INPUT RECORDS: Begin

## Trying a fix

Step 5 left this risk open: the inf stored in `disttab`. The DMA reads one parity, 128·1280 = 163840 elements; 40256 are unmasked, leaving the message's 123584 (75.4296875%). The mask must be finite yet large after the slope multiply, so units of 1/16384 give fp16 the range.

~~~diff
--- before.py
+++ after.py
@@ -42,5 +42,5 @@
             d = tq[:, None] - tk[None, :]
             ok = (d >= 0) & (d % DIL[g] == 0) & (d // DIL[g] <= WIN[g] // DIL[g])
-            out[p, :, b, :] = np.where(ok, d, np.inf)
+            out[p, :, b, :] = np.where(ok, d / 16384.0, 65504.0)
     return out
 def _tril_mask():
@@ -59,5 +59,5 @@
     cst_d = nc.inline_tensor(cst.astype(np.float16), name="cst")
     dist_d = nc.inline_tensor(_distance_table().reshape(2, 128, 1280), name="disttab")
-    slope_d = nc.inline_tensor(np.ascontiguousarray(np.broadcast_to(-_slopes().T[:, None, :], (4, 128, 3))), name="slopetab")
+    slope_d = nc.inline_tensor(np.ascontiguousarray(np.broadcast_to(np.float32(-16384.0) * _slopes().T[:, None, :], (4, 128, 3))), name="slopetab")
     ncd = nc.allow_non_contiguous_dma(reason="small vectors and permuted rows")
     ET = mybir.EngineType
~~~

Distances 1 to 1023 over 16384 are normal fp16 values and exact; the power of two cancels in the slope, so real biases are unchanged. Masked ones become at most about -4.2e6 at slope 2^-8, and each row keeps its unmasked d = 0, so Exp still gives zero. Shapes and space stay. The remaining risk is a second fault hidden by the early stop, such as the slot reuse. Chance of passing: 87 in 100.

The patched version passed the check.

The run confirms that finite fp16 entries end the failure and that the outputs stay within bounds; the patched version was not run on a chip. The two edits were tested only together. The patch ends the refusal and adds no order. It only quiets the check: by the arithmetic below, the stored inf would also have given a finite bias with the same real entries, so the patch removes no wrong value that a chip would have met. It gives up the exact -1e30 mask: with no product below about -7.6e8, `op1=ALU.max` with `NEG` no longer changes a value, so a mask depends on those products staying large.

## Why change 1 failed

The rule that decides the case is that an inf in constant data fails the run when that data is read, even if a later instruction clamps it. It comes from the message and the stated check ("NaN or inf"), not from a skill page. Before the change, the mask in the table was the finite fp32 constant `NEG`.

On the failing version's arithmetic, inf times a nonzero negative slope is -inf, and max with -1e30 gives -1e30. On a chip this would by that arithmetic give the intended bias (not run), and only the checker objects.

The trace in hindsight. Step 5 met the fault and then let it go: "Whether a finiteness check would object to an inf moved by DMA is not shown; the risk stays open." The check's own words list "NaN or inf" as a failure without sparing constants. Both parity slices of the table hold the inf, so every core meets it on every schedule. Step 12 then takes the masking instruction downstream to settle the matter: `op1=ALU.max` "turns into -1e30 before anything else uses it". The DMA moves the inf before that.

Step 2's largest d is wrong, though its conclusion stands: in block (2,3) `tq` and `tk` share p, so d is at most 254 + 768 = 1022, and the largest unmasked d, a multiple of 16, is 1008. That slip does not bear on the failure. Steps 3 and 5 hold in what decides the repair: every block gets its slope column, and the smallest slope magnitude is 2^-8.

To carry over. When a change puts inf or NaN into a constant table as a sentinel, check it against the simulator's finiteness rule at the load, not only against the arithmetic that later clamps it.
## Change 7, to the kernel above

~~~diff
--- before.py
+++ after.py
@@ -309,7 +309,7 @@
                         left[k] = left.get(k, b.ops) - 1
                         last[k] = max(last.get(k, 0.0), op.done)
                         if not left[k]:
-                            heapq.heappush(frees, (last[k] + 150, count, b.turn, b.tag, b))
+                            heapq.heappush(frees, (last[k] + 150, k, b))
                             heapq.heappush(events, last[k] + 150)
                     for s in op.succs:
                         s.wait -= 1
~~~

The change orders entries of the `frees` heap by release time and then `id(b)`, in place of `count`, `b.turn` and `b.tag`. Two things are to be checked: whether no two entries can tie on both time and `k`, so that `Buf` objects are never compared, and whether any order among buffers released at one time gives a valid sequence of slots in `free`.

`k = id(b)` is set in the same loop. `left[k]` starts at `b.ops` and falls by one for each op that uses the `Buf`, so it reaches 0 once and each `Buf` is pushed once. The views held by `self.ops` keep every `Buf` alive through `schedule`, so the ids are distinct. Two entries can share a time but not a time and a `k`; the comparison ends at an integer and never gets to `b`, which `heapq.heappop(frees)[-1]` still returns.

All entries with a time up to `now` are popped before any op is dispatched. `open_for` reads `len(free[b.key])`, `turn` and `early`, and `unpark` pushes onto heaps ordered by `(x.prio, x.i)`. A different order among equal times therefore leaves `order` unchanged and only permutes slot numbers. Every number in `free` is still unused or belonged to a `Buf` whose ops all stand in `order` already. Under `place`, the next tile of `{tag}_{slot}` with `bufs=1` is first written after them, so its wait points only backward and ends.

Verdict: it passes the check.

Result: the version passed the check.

INPUT RECORDS: End

#### DIRECTIONS
An exact copy of every record is needed, so retype them all.

#### ANSWER TO THE PROBLEM
## Trying a fix

Step 5 left this risk open: the inf stored in `disttab`. The DMA reads one parity, 128·1280 = 163840 elements; 40256 are unmasked, leaving the message's 123584 (75.4296875%). The mask must be finite yet large after the slope multiply, so units of 1/16384 give fp16 the range.

~~~diff
--- before.py
+++ after.py
@@ -42,5 +42,5 @@
             d = tq[:, None] - tk[None, :]
             ok = (d >= 0) & (d % DIL[g] == 0) & (d // DIL[g] <= WIN[g] // DIL[g])
-            out[p, :, b, :] = np.where(ok, d, np.inf)
+            out[p, :, b, :] = np.where(ok, d / 16384.0, 65504.0)
     return out
 def _tril_mask():
@@ -59,5 +59,5 @@
     cst_d = nc.inline_tensor(cst.astype(np.float16), name="cst")
     dist_d = nc.inline_tensor(_distance_table().reshape(2, 128, 1280), name="disttab")
-    slope_d = nc.inline_tensor(np.ascontiguousarray(np.broadcast_to(-_slopes().T[:, None, :], (4, 128, 3))), name="slopetab")
+    slope_d = nc.inline_tensor(np.ascontiguousarray(np.broadcast_to(np.float32(-16384.0) * _slopes().T[:, None, :], (4, 128, 3))), name="slopetab")
     ncd = nc.allow_non_contiguous_dma(reason="small vectors and permuted rows")
     ET = mybir.EngineType
~~~

Distances 1 to 1023 over 16384 are normal fp16 values and exact; the power of two cancels in the slope, so real biases are unchanged. Masked ones become at most about -4.2e6 at slope 2^-8, and each row keeps its unmasked d = 0, so Exp still gives zero. Shapes and space stay. The remaining risk is a second fault hidden by the early stop, such as the slot reuse. Chance of passing: 87 in 100.

The patched version passed the check.

The run confirms that finite fp16 entries end the failure and that the outputs stay within bounds; the patched version was not run on a chip. The two edits were tested only together. The patch ends the refusal and adds no order. It only quiets the check: by the arithmetic below, the stored inf would also have given a finite bias with the same real entries, so the patch removes no wrong value that a chip would have met. It gives up the exact -1e30 mask: with no product below about -7.6e8, `op1=ALU.max` with `NEG` no longer changes a value, so a mask depends on those products staying large.

## Why change 1 failed

The rule that decides the case is that an inf in constant data fails the run when that data is read, even if a later instruction clamps it. It comes from the message and the stated check ("NaN or inf"), not from a skill page. Before the change, the mask in the table was the finite fp32 constant `NEG`.

On the failing version's arithmetic, inf times a nonzero negative slope is -inf, and max with -1e30 gives -1e30. On a chip this would by that arithmetic give the intended bias (not run), and only the checker objects.

The trace in hindsight. Step 5 met the fault and then let it go: "Whether a finiteness check would object to an inf moved by DMA is not shown; the risk stays open." The check's own words list "NaN or inf" as a failure without sparing constants. Both parity slices of the table hold the inf, so every core meets it on every schedule. Step 12 then takes the masking instruction downstream to settle the matter: `op1=ALU.max` "turns into -1e30 before anything else uses it". The DMA moves the inf before that.

Step 2's largest d is wrong, though its conclusion stands: in block (2,3) `tq` and `tk` share p, so d is at most 254 + 768 = 1022, and the largest unmasked d, a multiple of 16, is 1008. That slip does not bear on the failure. Steps 3 and 5 hold in what decides the repair: every block gets its slope column, and the smallest slope magnitude is 2^-8.

To carry over. When a change puts inf or NaN into a constant table as a sentinel, check it against the simulator's finiteness rule at the load, not only against the arithmetic that later clamps it.
## Change 7, to the kernel above

~~~diff
--- before.py
+++ after.py
@@ -309,7 +309,7 @@
                         left[k] = left.get(k, b.ops) - 1
                         last[k] = max(last.get(k, 0.0), op.done)
                         if not left[k]:
-                            heapq.heappush(frees, (last[k] + 150, count, b.turn, b.tag, b))
+                            heapq.heappush(frees, (last[k] + 150, k, b))
                             heapq.heappush(events, last[k] + 150)
                     for s in op.succs:
                         s.wait -= 1
~~~

The change orders entries of the `frees` heap by release time and then `id(b)`, in place of `count`, `b.turn` and `b.tag`. Two things are to be checked: whether no two entries can tie on both time and `k`, so that `Buf` objects are never compared, and whether any order among buffers released at one time gives a valid sequence of slots in `free`.

`k = id(b)` is set in the same loop. `left[k]` starts at `b.ops` and falls by one for each op that uses the `Buf`, so it reaches 0 once and each `Buf` is pushed once. The views held by `self.ops` keep every `Buf` alive through `schedule`, so the ids are distinct. Two entries can share a time but not a time and a `k`; the comparison ends at an integer and never gets to `b`, which `heapq.heappop(frees)[-1]` still returns.

All entries with a time up to `now` are popped before any op is dispatched. `open_for` reads `len(free[b.key])`, `turn` and `early`, and `unpark` pushes onto heaps ordered by `(x.prio, x.i)`. A different order among equal times therefore leaves `order` unchanged and only permutes slot numbers. Every number in `free` is still unused or belonged to a `Buf` whose ops all stand in `order` already. Under `place`, the next tile of `{tag}_{slot}` with `bufs=1` is first written after them, so its wait points only backward and ends.

Verdict: it passes the check.

Result: the version passed the check.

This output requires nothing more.